:: LISTED ENTRIES ::
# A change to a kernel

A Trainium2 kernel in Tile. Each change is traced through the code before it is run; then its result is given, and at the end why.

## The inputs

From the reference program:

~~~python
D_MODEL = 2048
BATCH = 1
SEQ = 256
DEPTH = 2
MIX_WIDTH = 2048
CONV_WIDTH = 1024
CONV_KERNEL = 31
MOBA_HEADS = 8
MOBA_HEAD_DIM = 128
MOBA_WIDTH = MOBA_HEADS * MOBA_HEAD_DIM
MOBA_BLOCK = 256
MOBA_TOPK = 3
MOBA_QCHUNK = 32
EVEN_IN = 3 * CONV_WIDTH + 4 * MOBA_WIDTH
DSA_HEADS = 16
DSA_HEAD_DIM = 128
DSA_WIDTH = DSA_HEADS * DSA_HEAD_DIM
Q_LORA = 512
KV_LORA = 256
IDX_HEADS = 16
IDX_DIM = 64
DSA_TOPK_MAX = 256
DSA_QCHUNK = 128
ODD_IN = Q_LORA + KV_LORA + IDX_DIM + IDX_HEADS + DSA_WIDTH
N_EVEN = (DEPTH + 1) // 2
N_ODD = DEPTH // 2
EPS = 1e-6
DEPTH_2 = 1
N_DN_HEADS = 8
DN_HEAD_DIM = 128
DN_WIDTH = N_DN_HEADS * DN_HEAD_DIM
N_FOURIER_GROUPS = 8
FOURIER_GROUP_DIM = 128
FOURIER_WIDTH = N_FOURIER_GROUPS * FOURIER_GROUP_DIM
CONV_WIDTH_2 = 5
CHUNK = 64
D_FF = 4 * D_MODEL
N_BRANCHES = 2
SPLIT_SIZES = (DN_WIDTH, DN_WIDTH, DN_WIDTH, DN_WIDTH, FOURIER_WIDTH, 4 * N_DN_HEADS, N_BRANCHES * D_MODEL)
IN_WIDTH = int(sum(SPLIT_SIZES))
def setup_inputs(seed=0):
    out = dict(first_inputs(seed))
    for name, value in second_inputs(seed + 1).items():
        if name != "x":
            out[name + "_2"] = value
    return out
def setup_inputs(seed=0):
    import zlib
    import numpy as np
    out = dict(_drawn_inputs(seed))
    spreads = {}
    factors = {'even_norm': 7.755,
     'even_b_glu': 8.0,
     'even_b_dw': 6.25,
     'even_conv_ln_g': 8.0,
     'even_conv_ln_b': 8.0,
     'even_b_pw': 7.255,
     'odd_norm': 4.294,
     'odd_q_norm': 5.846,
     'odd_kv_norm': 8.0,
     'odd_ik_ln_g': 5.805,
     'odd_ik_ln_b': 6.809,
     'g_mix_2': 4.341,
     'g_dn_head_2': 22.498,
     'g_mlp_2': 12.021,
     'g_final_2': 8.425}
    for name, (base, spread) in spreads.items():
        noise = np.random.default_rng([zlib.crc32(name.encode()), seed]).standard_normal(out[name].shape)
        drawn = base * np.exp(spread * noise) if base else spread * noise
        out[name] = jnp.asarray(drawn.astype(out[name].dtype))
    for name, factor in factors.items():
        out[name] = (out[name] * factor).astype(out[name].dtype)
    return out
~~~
:::
WORK TASK: Wherever a line of the records above contains the string "dict", copy that line out.

COMPLETED TASK:
    out = dict(first_inputs(seed))
    out = dict(_drawn_inputs(seed))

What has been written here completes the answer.